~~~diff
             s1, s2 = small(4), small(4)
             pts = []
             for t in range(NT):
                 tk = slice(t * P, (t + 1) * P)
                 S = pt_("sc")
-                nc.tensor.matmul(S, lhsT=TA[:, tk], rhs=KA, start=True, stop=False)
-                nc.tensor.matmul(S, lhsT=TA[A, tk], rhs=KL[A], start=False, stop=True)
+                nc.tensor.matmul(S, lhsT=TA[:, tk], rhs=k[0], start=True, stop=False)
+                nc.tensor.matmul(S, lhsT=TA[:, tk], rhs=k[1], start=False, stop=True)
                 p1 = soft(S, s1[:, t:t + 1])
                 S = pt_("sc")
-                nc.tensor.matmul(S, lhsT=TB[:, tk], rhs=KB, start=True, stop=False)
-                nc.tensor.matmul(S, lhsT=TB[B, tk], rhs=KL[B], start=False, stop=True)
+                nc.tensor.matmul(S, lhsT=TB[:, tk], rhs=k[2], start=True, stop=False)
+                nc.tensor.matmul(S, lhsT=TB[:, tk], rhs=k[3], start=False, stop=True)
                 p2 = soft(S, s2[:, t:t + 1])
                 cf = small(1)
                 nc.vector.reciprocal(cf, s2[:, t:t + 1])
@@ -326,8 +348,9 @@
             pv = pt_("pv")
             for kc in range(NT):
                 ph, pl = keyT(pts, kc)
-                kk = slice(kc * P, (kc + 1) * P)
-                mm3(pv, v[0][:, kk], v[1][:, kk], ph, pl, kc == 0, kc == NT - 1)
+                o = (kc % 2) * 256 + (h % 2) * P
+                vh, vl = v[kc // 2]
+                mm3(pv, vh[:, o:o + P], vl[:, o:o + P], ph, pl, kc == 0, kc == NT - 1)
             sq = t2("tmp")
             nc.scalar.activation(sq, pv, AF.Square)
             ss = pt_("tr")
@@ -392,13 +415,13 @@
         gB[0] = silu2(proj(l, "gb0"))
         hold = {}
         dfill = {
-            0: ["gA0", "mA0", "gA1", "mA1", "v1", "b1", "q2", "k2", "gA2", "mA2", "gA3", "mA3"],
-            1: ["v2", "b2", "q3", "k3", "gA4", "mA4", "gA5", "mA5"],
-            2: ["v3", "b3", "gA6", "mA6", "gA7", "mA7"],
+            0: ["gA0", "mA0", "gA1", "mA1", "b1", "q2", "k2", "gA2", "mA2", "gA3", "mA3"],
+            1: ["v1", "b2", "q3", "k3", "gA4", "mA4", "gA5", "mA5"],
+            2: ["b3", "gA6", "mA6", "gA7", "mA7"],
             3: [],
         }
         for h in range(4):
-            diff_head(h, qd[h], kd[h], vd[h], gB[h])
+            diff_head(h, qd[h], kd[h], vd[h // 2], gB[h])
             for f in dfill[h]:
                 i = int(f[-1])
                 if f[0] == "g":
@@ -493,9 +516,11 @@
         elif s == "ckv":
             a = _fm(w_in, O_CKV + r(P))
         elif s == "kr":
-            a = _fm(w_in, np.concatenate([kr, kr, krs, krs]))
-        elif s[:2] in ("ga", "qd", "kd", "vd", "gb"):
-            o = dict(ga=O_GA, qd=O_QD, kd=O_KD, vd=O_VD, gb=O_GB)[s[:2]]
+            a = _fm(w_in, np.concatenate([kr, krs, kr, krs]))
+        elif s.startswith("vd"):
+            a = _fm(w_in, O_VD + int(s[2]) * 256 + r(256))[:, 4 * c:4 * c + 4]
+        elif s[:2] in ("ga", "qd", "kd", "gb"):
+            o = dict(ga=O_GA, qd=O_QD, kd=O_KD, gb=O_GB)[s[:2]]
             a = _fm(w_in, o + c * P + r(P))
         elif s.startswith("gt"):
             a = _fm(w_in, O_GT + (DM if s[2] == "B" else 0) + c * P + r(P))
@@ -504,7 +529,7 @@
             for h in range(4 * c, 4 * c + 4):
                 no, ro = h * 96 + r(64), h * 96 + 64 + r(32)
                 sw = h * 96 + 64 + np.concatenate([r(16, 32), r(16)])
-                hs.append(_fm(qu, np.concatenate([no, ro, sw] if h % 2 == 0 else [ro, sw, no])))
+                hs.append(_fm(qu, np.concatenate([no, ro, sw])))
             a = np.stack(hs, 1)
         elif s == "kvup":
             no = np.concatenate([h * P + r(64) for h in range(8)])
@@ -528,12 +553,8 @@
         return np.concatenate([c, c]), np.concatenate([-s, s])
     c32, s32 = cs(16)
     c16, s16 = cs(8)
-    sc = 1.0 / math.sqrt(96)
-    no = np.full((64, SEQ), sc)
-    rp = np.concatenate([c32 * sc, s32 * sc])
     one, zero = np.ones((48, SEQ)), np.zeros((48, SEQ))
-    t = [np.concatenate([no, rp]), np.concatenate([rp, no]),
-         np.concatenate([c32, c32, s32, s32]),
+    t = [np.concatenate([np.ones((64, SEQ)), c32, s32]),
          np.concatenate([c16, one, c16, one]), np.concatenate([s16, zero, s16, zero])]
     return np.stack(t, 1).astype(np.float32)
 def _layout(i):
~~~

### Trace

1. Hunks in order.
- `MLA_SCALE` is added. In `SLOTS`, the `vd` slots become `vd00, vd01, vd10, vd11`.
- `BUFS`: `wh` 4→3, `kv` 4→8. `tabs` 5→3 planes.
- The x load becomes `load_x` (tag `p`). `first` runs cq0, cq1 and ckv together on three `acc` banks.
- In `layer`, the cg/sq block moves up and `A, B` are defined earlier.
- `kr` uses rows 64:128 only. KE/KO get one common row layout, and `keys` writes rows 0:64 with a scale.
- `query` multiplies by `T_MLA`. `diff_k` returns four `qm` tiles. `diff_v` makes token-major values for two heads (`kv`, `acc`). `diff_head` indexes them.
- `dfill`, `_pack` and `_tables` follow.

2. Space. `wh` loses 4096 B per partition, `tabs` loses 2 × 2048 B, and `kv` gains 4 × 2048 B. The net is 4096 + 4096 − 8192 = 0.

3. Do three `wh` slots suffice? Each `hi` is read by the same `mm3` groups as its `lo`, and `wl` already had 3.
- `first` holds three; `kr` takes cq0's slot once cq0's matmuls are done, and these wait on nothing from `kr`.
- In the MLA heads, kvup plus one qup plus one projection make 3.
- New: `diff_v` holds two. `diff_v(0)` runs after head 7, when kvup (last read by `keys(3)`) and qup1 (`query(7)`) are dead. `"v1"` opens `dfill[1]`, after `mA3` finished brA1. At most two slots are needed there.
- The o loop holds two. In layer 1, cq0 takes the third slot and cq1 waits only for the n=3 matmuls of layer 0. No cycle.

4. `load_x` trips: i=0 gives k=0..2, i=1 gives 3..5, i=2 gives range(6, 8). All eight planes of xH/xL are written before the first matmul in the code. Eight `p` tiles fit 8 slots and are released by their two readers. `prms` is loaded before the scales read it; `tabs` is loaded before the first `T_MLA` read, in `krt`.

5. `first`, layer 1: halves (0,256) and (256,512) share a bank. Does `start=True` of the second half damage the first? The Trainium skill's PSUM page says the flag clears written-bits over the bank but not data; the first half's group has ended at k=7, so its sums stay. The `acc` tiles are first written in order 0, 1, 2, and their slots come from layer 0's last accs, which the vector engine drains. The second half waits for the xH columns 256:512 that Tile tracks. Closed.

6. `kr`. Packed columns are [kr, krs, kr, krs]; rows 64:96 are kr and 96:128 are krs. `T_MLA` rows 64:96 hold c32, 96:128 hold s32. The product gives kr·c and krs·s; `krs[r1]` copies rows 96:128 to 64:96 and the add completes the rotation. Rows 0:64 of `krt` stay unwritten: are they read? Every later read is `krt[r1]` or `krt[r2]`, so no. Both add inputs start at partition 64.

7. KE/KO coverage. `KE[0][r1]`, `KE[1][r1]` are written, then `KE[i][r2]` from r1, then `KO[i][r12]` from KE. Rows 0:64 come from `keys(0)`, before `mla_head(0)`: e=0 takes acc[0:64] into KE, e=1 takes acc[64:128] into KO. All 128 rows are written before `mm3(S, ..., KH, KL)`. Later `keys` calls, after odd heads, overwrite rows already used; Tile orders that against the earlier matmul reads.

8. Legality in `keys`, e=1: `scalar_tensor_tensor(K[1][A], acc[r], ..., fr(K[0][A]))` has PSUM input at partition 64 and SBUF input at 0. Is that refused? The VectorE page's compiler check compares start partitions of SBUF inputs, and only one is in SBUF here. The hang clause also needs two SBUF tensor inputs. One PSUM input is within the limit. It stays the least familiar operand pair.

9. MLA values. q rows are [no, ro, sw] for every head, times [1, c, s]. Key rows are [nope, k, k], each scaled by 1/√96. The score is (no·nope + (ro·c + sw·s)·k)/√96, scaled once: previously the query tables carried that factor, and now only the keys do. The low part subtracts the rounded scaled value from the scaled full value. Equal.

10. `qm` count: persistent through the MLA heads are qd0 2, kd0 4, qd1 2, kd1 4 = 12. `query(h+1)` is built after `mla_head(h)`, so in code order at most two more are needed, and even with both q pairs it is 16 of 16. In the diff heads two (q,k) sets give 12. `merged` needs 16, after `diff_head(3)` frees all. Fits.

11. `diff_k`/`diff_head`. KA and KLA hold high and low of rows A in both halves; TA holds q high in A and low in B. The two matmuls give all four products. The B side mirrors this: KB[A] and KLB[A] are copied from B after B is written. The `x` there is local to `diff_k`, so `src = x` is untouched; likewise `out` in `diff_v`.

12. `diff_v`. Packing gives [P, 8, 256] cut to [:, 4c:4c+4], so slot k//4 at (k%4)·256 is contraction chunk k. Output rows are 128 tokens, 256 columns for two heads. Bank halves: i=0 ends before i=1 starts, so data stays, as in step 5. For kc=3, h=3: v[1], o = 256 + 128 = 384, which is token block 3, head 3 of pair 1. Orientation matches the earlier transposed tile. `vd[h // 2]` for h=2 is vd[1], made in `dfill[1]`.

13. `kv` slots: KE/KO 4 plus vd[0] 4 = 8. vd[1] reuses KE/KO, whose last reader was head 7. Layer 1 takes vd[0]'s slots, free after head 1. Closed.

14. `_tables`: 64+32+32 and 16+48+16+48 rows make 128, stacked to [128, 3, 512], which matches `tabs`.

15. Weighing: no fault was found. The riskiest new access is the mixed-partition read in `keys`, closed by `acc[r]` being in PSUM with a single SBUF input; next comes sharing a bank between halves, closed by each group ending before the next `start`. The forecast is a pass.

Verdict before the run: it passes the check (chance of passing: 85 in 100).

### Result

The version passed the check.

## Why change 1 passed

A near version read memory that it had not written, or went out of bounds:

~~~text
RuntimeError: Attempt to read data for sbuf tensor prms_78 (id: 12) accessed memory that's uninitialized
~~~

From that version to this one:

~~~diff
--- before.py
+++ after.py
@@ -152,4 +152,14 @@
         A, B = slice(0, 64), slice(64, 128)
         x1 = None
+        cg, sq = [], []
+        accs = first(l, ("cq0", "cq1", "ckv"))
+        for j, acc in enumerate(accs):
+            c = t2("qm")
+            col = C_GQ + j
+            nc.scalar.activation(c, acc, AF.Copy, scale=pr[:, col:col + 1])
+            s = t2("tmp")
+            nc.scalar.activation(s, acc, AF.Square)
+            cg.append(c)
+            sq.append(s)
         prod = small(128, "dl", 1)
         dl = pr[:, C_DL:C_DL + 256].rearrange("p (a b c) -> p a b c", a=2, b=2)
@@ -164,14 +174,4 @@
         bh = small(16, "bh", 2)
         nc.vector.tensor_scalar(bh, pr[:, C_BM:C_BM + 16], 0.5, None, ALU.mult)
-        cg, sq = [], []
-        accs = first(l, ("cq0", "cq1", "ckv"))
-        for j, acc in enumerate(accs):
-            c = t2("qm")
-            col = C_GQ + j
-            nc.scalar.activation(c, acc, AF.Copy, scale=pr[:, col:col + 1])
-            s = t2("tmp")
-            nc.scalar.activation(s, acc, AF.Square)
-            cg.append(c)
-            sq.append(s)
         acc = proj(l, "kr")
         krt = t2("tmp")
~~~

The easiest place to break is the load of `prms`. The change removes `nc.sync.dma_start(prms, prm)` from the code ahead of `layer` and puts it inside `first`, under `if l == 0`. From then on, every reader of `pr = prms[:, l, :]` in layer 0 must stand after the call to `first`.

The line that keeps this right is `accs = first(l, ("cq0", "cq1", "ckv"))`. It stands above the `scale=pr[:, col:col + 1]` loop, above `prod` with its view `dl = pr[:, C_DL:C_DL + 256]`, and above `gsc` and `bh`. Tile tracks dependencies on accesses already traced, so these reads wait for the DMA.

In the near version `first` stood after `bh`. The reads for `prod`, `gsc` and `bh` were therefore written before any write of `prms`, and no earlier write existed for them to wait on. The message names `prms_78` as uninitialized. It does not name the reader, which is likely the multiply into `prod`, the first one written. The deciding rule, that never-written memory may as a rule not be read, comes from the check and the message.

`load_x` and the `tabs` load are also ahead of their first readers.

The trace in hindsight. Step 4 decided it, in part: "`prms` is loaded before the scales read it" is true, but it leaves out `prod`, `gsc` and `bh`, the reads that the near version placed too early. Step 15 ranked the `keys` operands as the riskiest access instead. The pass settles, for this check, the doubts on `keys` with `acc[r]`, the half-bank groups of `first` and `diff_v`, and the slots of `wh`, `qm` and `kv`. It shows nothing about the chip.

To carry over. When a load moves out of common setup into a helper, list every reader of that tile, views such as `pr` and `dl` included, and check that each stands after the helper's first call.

______

TASK DIRECTIONS |
For this exercise, please output exactly the lines above starting at the line with "makes token-major values" and ending at the line with "- The o loop", ends included.

ANSWER TO THIS EXERCISE |
- `query` multiplies by `T_MLA`. `diff_k` returns four `qm` tiles. `diff_v` makes token-major values for two heads (`kv`, `acc`). `diff_head` indexes them.
- `dfill`, `_pack` and `_tables` follow.

2. Space. `wh` loses 4096 B per partition, `tabs` loses 2 × 2048 B, and `kv` gains 4 × 2048 B. The net is 4096 + 4096 − 8192 = 0.

3. Do three `wh` slots suffice? Each `hi` is read by the same `mm3` groups as its `lo`, and `wl` already had 3.
- `first` holds three; `kr` takes cq0's slot once cq0's matmuls are done, and these wait on nothing from `kr`.
- In the MLA heads, kvup plus one qup plus one projection make 3.
- New: `diff_v` holds two. `diff_v(0)` runs after head 7, when kvup (last read by `keys(3)`) and qup1 (`query(7)`) are dead. `"v1"` opens `dfill[1]`, after `mA3` finished brA1. At most two slots are needed there.
- The o loop holds two. In layer 1, cq0 takes the third slot and cq1 waits only for the n=3 matmuls of layer 0. No cycle.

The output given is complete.